*Work to be completed:* Pull out of the data below the stretch of lines bounded by the one containing "with new waits." and the one containing "2. Semaphore room.", both bounds included, unchanged.

START Extracted entries

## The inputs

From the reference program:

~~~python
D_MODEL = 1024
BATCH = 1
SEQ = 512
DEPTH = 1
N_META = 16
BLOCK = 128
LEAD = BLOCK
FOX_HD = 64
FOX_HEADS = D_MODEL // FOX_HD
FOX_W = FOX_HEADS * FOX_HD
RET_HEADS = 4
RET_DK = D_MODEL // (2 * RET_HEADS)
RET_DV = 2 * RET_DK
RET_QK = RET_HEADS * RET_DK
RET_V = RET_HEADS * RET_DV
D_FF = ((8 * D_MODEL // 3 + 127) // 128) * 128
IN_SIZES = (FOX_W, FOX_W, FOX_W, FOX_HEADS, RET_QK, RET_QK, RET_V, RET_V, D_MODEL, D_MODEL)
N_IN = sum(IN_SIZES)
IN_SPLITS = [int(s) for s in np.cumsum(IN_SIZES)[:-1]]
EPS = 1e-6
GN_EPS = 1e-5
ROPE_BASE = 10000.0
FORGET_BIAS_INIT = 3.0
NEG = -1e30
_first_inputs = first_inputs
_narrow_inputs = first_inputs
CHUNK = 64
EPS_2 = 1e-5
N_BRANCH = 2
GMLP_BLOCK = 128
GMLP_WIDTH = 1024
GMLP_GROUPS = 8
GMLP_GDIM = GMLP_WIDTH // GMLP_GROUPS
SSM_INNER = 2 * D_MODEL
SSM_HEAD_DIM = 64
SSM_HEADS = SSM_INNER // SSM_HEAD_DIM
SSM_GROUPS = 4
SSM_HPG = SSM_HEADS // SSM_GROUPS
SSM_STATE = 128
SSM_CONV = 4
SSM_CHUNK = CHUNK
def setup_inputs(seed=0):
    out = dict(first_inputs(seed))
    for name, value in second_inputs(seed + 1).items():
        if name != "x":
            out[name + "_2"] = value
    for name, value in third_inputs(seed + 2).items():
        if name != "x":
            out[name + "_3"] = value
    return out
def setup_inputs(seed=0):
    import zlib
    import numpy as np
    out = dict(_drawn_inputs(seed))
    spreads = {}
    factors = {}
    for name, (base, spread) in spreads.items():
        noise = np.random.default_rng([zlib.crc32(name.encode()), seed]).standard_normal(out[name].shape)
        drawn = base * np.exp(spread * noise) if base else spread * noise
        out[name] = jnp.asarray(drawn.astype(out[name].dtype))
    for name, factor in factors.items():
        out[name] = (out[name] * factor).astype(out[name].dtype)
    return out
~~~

END Extracted entries
START Extracted entries

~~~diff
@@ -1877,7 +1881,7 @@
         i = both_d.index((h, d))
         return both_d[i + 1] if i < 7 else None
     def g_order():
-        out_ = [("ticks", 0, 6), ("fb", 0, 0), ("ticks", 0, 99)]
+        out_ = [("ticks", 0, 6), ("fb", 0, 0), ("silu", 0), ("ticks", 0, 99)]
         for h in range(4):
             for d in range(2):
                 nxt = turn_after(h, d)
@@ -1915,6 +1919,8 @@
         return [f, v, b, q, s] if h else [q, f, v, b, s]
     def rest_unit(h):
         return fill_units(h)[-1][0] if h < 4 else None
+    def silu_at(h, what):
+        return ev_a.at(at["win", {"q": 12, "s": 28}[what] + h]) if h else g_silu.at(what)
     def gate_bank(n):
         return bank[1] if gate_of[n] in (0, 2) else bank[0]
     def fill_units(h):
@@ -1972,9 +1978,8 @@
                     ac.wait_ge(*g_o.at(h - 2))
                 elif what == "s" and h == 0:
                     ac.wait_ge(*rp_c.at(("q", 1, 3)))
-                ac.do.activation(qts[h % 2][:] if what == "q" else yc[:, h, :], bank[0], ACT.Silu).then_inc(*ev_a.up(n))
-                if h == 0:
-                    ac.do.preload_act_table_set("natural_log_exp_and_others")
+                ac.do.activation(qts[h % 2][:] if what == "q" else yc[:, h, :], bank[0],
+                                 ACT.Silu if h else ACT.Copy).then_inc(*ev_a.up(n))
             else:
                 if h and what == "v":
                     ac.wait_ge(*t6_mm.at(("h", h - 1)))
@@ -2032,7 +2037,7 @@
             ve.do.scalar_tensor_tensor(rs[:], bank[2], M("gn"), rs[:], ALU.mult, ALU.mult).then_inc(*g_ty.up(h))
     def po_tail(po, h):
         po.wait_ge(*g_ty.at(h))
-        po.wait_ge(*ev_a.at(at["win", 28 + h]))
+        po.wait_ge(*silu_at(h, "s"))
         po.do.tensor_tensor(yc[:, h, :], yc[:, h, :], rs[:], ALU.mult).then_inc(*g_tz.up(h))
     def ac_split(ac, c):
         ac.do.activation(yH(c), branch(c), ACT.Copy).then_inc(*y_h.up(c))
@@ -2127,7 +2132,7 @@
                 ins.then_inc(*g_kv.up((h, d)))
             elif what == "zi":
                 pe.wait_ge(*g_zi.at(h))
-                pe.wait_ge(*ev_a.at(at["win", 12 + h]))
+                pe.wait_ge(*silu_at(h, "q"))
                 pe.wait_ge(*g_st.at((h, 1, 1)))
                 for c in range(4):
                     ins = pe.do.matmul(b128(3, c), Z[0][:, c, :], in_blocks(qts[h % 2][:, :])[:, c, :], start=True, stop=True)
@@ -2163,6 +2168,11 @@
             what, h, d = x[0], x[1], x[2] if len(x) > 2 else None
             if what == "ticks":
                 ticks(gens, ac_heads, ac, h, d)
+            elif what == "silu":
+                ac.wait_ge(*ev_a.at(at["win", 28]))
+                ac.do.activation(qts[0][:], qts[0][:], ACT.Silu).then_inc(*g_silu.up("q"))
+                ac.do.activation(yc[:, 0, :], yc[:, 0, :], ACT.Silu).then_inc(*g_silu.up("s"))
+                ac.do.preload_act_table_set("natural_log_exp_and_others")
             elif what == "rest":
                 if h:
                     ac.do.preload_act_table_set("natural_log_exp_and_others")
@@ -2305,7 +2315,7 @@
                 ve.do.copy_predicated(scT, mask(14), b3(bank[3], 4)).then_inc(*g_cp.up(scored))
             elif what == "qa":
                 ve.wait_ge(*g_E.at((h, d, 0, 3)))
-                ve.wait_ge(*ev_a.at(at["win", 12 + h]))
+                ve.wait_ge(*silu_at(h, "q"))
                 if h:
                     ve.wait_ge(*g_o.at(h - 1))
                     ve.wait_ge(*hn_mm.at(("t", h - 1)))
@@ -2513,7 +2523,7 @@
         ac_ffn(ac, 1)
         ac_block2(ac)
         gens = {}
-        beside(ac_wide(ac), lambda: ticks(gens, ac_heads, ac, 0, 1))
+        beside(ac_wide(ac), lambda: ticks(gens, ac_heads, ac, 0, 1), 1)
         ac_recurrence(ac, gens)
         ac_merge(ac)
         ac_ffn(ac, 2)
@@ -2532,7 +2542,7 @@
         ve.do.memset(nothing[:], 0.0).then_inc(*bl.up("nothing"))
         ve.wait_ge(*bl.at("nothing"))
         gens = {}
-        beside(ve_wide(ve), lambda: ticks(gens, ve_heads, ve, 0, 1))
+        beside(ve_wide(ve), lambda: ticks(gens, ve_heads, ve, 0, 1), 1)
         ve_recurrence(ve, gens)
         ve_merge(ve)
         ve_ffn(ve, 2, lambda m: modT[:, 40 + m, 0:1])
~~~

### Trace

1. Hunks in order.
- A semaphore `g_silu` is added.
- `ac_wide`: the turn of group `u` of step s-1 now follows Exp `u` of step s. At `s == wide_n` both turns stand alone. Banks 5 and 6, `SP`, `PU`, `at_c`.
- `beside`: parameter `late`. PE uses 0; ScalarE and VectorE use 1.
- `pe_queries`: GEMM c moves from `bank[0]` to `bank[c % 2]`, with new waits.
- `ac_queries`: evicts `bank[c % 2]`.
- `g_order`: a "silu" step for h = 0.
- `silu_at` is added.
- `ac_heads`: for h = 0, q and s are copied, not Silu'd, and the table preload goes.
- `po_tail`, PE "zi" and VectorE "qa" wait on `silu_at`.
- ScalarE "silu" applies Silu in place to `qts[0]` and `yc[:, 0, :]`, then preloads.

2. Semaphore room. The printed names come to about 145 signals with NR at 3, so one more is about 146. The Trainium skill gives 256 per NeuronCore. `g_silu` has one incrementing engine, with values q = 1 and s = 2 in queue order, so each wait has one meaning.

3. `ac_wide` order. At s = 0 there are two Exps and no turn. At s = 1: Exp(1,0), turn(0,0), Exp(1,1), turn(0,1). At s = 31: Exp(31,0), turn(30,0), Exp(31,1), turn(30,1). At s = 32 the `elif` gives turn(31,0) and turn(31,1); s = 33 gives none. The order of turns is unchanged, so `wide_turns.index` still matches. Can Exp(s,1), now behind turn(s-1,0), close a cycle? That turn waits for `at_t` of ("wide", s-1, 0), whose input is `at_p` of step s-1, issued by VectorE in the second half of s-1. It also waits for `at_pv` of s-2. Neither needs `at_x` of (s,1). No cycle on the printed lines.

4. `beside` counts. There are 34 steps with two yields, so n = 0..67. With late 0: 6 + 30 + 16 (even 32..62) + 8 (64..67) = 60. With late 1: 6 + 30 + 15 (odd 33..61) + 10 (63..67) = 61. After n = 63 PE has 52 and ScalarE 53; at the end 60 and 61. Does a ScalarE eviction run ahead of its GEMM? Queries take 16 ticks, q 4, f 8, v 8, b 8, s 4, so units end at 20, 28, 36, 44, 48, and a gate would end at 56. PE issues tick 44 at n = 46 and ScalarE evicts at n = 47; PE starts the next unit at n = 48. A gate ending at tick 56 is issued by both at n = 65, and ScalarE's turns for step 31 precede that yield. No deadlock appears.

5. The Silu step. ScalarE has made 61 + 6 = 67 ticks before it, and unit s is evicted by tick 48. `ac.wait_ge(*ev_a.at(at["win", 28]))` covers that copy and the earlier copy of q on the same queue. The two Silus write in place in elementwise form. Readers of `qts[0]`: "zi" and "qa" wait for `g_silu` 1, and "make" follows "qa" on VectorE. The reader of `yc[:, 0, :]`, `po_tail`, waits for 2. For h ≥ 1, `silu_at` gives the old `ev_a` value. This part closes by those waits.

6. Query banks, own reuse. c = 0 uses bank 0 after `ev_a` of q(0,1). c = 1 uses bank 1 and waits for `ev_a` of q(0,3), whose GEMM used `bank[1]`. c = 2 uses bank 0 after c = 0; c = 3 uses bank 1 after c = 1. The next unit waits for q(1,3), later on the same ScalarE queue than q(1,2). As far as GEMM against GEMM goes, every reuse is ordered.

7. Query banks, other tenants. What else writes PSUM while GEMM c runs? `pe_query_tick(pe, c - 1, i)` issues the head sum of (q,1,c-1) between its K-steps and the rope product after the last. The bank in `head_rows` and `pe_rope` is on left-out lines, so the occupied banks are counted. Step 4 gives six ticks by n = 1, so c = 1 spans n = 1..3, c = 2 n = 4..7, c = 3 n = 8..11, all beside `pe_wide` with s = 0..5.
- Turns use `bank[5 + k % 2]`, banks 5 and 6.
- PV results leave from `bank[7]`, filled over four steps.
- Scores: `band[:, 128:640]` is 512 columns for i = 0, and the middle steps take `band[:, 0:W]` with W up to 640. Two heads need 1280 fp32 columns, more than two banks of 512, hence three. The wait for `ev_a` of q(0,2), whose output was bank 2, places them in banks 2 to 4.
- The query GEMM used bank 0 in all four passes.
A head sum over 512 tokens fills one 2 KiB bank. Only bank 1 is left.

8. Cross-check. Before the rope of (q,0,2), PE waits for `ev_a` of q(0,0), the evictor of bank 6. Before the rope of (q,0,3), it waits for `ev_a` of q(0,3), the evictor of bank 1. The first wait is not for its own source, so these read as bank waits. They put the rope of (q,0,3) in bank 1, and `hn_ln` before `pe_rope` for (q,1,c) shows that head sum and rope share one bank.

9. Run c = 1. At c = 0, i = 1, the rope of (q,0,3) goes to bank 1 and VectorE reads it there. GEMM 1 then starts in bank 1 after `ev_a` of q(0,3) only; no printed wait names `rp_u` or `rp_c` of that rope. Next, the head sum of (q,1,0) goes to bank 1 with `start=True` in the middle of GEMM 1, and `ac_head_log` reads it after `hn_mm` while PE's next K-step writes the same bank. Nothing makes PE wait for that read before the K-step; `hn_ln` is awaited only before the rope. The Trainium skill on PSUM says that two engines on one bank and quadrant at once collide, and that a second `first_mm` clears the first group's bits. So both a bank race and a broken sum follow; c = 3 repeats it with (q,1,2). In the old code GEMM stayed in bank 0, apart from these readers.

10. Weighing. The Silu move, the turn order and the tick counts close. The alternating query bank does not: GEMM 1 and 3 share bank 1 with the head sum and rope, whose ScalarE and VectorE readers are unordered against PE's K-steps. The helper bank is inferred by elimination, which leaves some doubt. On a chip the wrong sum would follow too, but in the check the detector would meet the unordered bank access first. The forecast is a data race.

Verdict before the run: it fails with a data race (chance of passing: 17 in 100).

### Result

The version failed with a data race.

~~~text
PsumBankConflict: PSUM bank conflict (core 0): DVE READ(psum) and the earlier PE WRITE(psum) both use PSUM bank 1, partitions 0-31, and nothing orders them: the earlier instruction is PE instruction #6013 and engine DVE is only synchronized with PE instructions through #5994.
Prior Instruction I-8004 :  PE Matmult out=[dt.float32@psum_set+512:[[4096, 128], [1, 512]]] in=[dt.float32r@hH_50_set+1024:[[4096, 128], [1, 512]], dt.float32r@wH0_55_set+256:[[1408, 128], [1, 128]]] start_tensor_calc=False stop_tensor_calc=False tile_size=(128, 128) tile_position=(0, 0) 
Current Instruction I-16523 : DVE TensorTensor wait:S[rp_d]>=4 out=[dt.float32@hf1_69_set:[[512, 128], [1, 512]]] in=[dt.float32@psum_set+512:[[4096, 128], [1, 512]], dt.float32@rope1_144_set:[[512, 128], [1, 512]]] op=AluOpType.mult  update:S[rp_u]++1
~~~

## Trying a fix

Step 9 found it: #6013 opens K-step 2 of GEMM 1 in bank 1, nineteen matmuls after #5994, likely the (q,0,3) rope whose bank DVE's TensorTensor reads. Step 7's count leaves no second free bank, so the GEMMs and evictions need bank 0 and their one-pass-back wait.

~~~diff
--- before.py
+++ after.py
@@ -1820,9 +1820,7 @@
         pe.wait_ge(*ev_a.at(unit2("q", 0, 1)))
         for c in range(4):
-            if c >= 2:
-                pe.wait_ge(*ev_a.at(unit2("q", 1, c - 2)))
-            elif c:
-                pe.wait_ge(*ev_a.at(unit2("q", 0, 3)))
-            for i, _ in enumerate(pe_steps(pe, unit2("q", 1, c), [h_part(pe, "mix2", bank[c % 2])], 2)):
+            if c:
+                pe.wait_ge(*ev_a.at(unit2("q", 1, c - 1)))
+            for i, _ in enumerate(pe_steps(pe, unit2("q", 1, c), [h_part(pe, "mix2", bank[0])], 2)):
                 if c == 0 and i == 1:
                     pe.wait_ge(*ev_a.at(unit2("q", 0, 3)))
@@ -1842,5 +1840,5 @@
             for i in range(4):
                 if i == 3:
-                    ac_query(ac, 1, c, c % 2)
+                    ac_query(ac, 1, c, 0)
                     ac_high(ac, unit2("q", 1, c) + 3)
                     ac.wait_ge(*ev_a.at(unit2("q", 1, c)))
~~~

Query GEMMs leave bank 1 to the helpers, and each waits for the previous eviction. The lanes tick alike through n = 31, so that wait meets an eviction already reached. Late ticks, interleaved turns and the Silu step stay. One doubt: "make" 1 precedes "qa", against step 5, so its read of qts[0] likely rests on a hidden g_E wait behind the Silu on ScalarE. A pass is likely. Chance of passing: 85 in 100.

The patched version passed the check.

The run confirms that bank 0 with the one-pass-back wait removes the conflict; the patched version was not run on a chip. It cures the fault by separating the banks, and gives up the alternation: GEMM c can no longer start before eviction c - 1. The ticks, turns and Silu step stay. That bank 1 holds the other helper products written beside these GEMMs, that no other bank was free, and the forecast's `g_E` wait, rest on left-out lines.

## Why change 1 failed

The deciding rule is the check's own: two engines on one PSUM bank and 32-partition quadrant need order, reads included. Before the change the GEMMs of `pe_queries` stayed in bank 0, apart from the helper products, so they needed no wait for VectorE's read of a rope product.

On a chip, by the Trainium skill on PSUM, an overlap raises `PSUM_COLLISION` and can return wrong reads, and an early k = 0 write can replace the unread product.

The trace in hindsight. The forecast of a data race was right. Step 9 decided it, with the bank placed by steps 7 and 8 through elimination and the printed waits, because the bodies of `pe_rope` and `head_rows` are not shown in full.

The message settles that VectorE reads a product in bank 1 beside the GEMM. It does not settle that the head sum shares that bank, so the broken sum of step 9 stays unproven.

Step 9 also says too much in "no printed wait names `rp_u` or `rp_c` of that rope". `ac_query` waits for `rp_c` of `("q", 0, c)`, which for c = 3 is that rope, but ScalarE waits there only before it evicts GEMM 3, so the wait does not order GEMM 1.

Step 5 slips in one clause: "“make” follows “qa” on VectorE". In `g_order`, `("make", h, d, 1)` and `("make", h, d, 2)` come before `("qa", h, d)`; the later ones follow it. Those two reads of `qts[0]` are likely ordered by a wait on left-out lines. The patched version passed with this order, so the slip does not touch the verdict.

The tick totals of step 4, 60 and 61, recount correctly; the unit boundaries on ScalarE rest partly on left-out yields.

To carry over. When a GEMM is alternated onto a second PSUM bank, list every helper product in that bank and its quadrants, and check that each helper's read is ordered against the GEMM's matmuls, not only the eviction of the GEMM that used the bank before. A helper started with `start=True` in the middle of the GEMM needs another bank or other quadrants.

END Extracted entries

*Output for this exercise:*
- `pe_queries`: GEMM c moves from `bank[0]` to `bank[c % 2]`, with new waits.
- `ac_queries`: evicts `bank[c % 2]`.
- `g_order`: a "silu" step for h = 0.
- `silu_at` is added.
- `ac_heads`: for h = 0, q and s are copied, not Silu'd, and the table preload goes.
- `po_tail`, PE "zi" and VectorE "qa" wait on `silu_at`.
- ScalarE "silu" applies Silu in place to `qts[0]` and `yc[:, 0, :]`, then preloads.

2. Semaphore room. The printed names come to about 145 signals with NR at 3, so one more is about 146. The Trainium skill gives 256 per NeuronCore. `g_silu` has one incrementing engine, with values q = 1 and s = 2 in queue order, so each wait has one meaning.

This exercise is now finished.